Data supplied Block Start

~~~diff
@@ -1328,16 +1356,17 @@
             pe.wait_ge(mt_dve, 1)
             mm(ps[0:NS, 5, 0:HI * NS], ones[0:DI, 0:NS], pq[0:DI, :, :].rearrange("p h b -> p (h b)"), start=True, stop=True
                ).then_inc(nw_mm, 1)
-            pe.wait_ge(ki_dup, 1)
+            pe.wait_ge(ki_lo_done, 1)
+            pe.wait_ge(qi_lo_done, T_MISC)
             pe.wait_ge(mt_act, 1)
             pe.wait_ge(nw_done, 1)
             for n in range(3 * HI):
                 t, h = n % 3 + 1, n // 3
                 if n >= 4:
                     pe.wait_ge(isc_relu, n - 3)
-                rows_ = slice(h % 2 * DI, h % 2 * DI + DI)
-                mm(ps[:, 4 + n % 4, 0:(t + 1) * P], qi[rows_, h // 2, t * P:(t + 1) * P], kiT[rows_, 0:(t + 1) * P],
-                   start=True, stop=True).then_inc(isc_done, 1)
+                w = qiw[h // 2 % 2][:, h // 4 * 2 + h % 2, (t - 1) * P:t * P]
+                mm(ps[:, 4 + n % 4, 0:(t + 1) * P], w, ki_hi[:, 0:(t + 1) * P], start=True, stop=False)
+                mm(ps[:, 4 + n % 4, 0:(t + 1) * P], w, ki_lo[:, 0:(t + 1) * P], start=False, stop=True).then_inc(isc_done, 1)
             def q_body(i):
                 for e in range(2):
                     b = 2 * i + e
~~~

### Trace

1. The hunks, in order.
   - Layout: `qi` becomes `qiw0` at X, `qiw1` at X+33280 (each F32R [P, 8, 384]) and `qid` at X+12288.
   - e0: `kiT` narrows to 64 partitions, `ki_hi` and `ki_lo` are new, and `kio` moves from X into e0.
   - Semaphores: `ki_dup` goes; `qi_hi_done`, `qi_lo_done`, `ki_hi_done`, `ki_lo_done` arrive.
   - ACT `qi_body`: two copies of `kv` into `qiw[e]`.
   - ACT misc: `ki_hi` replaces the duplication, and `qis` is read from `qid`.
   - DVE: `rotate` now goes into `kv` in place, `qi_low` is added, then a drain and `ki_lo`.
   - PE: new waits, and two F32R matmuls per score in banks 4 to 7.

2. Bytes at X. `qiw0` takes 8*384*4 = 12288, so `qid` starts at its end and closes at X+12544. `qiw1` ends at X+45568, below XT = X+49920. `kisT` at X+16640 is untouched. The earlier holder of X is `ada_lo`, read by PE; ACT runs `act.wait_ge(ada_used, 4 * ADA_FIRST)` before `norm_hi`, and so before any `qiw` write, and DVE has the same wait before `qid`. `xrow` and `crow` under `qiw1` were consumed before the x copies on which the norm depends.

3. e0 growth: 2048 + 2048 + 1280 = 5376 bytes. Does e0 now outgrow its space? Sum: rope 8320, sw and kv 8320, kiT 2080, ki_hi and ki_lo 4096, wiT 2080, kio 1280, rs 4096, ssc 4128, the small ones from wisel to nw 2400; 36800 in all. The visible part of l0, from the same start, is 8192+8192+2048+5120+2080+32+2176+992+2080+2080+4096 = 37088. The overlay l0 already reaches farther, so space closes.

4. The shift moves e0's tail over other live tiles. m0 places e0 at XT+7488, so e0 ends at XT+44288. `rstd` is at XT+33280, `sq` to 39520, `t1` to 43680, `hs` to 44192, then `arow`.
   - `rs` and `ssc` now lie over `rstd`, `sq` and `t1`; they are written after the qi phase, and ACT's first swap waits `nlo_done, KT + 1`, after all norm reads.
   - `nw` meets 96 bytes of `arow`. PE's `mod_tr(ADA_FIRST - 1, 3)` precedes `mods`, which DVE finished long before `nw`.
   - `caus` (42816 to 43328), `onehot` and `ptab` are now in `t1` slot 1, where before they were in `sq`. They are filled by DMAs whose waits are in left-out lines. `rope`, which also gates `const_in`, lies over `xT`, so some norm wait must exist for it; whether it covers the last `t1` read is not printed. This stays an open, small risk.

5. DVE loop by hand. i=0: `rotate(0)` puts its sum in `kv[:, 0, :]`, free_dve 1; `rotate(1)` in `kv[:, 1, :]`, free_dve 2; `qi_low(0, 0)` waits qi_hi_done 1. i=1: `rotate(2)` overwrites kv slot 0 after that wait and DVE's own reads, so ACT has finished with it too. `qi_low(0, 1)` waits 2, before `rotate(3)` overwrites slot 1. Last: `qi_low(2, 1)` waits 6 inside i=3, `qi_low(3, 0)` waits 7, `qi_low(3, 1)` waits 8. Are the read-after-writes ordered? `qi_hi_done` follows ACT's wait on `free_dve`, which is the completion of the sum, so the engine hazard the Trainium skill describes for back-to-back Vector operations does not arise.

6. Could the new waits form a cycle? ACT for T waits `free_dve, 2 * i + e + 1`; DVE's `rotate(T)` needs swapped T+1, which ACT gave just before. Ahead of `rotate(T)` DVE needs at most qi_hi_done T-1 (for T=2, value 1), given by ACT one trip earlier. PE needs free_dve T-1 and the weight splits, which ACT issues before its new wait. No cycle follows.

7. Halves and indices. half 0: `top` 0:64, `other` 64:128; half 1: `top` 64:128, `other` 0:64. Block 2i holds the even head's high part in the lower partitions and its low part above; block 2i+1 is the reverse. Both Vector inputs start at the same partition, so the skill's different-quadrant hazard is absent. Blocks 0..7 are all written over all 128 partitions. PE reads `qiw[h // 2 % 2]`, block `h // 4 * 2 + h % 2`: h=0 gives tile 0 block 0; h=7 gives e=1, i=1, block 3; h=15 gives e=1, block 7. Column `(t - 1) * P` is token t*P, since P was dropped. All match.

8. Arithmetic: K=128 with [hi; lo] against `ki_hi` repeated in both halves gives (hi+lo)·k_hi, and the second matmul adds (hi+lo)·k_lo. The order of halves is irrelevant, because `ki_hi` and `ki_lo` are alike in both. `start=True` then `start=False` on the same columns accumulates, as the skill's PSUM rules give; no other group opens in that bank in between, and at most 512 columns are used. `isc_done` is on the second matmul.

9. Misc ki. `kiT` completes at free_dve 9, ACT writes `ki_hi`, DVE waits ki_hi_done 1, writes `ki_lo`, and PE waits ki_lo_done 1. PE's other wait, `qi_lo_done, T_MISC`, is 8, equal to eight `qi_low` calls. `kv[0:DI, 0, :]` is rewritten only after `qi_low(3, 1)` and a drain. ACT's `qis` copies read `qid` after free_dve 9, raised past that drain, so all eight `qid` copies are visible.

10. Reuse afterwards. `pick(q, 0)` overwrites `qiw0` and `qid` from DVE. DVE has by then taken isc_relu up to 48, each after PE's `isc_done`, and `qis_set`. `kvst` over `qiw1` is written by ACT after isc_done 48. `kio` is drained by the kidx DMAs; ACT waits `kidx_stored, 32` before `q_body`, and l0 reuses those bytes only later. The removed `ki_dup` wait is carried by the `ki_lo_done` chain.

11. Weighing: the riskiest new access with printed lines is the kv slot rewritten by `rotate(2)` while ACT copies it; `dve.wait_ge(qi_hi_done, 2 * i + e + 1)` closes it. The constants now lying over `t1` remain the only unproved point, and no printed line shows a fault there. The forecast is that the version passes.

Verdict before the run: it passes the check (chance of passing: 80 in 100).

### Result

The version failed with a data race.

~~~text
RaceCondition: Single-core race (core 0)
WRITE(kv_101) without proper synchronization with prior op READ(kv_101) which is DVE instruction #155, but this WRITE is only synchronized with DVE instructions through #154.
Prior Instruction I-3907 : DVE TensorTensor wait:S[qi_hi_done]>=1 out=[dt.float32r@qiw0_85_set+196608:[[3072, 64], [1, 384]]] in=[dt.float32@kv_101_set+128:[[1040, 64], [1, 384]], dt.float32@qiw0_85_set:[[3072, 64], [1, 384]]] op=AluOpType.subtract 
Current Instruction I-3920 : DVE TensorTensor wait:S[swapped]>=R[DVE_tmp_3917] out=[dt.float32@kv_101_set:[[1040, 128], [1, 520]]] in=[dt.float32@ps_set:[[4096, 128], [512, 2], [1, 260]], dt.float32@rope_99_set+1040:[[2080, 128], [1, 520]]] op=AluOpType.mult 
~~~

Data supplied Block End

**Task item**: Each line of the listing that contains the word "norm" must be copied.

**Result**:
2. Bytes at X. `qiw0` takes 8*384*4 = 12288, so `qid` starts at its end and closes at X+12544. `qiw1` ends at X+45568, below XT = X+49920. `kisT` at X+16640 is untouched. The earlier holder of X is `ada_lo`, read by PE; ACT runs `act.wait_ge(ada_used, 4 * ADA_FIRST)` before `norm_hi`, and so before any `qiw` write, and DVE has the same wait before `qid`. `xrow` and `crow` under `qiw1` were consumed before the x copies on which the norm depends.
   - `rs` and `ssc` now lie over `rstd`, `sq` and `t1`; they are written after the qi phase, and ACT's first swap waits `nlo_done, KT + 1`, after all norm reads.
   - `caus` (42816 to 43328), `onehot` and `ptab` are now in `t1` slot 1, where before they were in `sq`. They are filled by DMAs whose waits are in left-out lines. `rope`, which also gates `const_in`, lies over `xT`, so some norm wait must exist for it; whether it covers the last `t1` read is not printed. This stays an open, small risk.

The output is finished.